• **Data**
⁂

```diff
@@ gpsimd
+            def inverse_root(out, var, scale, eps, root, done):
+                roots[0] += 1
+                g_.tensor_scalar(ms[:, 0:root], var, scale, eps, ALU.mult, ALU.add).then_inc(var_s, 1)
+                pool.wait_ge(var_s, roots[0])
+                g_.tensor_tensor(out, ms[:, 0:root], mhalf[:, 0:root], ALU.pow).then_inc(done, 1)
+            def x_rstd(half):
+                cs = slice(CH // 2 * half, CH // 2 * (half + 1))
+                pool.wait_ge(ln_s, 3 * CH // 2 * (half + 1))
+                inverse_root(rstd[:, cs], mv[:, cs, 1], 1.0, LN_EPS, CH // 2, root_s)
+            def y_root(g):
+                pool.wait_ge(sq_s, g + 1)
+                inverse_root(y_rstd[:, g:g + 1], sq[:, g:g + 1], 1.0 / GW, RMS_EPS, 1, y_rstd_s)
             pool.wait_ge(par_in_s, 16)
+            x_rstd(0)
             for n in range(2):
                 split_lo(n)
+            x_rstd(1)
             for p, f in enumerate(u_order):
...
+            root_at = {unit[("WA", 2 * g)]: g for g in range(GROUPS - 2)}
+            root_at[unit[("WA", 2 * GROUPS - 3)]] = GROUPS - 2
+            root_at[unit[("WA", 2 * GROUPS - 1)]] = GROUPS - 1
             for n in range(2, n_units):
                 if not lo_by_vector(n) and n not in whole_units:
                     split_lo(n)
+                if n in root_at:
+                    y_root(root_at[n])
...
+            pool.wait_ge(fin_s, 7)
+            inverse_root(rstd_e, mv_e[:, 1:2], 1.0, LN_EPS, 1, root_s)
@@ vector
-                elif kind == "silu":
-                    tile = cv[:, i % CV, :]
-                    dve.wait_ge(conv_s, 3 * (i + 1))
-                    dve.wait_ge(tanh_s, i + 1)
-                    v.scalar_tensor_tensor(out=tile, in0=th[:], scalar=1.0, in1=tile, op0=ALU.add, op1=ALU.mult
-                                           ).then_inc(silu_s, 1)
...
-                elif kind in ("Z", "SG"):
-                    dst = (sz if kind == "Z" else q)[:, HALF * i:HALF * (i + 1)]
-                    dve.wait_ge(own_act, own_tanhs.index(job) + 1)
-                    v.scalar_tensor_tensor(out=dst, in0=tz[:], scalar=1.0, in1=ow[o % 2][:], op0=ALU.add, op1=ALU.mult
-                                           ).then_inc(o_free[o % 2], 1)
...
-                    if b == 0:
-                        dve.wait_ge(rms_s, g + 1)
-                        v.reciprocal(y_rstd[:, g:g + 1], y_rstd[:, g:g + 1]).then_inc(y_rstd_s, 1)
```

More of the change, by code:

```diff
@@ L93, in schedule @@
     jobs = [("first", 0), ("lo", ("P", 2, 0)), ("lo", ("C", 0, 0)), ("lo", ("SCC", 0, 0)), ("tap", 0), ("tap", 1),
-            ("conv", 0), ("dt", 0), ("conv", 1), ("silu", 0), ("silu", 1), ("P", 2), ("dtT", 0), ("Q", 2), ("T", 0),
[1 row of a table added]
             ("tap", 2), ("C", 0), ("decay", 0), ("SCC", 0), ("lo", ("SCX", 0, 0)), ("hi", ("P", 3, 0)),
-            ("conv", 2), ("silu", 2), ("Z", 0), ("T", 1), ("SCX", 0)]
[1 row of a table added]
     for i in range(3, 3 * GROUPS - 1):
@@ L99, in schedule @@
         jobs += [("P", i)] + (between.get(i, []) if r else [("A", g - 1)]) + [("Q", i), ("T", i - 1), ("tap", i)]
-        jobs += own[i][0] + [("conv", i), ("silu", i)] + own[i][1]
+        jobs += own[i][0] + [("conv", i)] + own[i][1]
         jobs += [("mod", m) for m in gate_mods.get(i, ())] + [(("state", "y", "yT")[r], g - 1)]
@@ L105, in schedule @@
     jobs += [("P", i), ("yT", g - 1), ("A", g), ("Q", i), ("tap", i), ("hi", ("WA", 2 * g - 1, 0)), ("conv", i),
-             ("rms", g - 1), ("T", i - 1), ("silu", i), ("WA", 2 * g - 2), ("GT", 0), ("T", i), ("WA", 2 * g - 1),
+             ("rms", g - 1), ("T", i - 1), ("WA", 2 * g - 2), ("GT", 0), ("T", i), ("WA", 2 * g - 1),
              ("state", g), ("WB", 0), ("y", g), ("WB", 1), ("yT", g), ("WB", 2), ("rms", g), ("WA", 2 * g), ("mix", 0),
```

⁂

• **Instructions to follow**
All records above must be set down exactly, please.

• **Task answer**
```diff
@@ gpsimd
+            def inverse_root(out, var, scale, eps, root, done):
+                roots[0] += 1
+                g_.tensor_scalar(ms[:, 0:root], var, scale, eps, ALU.mult, ALU.add).then_inc(var_s, 1)
+                pool.wait_ge(var_s, roots[0])
+                g_.tensor_tensor(out, ms[:, 0:root], mhalf[:, 0:root], ALU.pow).then_inc(done, 1)
+            def x_rstd(half):
+                cs = slice(CH // 2 * half, CH // 2 * (half + 1))
+                pool.wait_ge(ln_s, 3 * CH // 2 * (half + 1))
+                inverse_root(rstd[:, cs], mv[:, cs, 1], 1.0, LN_EPS, CH // 2, root_s)
+            def y_root(g):
+                pool.wait_ge(sq_s, g + 1)
+                inverse_root(y_rstd[:, g:g + 1], sq[:, g:g + 1], 1.0 / GW, RMS_EPS, 1, y_rstd_s)
             pool.wait_ge(par_in_s, 16)
+            x_rstd(0)
             for n in range(2):
                 split_lo(n)
+            x_rstd(1)
             for p, f in enumerate(u_order):
...
+            root_at = {unit[("WA", 2 * g)]: g for g in range(GROUPS - 2)}
+            root_at[unit[("WA", 2 * GROUPS - 3)]] = GROUPS - 2
+            root_at[unit[("WA", 2 * GROUPS - 1)]] = GROUPS - 1
             for n in range(2, n_units):
                 if not lo_by_vector(n) and n not in whole_units:
                     split_lo(n)
+                if n in root_at:
+                    y_root(root_at[n])
...
+            pool.wait_ge(fin_s, 7)
+            inverse_root(rstd_e, mv_e[:, 1:2], 1.0, LN_EPS, 1, root_s)
@@ vector
-                elif kind == "silu":
-                    tile = cv[:, i % CV, :]
-                    dve.wait_ge(conv_s, 3 * (i + 1))
-                    dve.wait_ge(tanh_s, i + 1)
-                    v.scalar_tensor_tensor(out=tile, in0=th[:], scalar=1.0, in1=tile, op0=ALU.add, op1=ALU.mult
-                                           ).then_inc(silu_s, 1)
...
-                elif kind in ("Z", "SG"):
-                    dst = (sz if kind == "Z" else q)[:, HALF * i:HALF * (i + 1)]
-                    dve.wait_ge(own_act, own_tanhs.index(job) + 1)
-                    v.scalar_tensor_tensor(out=dst, in0=tz[:], scalar=1.0, in1=ow[o % 2][:], op0=ALU.add, op1=ALU.mult
-                                           ).then_inc(o_free[o % 2], 1)
...
-                    if b == 0:
-                        dve.wait_ge(rms_s, g + 1)
-                        v.reciprocal(y_rstd[:, g:g + 1], y_rstd[:, g:g + 1]).then_inc(y_rstd_s, 1)
```

More of the change, by code:

```diff
@@ L93, in schedule @@
     jobs = [("first", 0), ("lo", ("P", 2, 0)), ("lo", ("C", 0, 0)), ("lo", ("SCC", 0, 0)), ("tap", 0), ("tap", 1),
-            ("conv", 0), ("dt", 0), ("conv", 1), ("silu", 0), ("silu", 1), ("P", 2), ("dtT", 0), ("Q", 2), ("T", 0),
[1 row of a table added]
             ("tap", 2), ("C", 0), ("decay", 0), ("SCC", 0), ("lo", ("SCX", 0, 0)), ("hi", ("P", 3, 0)),
-            ("conv", 2), ("silu", 2), ("Z", 0), ("T", 1), ("SCX", 0)]
[1 row of a table added]
     for i in range(3, 3 * GROUPS - 1):
@@ L99, in schedule @@
         jobs += [("P", i)] + (between.get(i, []) if r else [("A", g - 1)]) + [("Q", i), ("T", i - 1), ("tap", i)]
-        jobs += own[i][0] + [("conv", i), ("silu", i)] + own[i][1]
+        jobs += own[i][0] + [("conv", i)] + own[i][1]
         jobs += [("mod", m) for m in gate_mods.get(i, ())] + [(("state", "y", "yT")[r], g - 1)]
@@ L105, in schedule @@
     jobs += [("P", i), ("yT", g - 1), ("A", g), ("Q", i), ("tap", i), ("hi", ("WA", 2 * g - 1, 0)), ("conv", i),
-             ("rms", g - 1), ("T", i - 1), ("silu", i), ("WA", 2 * g - 2), ("GT", 0), ("T", i), ("WA", 2 * g - 1),
+             ("rms", g - 1), ("T", i - 1), ("WA", 2 * g - 2), ("GT", 0), ("T", i), ("WA", 2 * g - 1),
              ("state", g), ("WB", 0), ("y", g), ("WB", 1), ("yT", g), ("WB", 2), ("rms", g), ("WA", 2 * g), ("mix", 0),
```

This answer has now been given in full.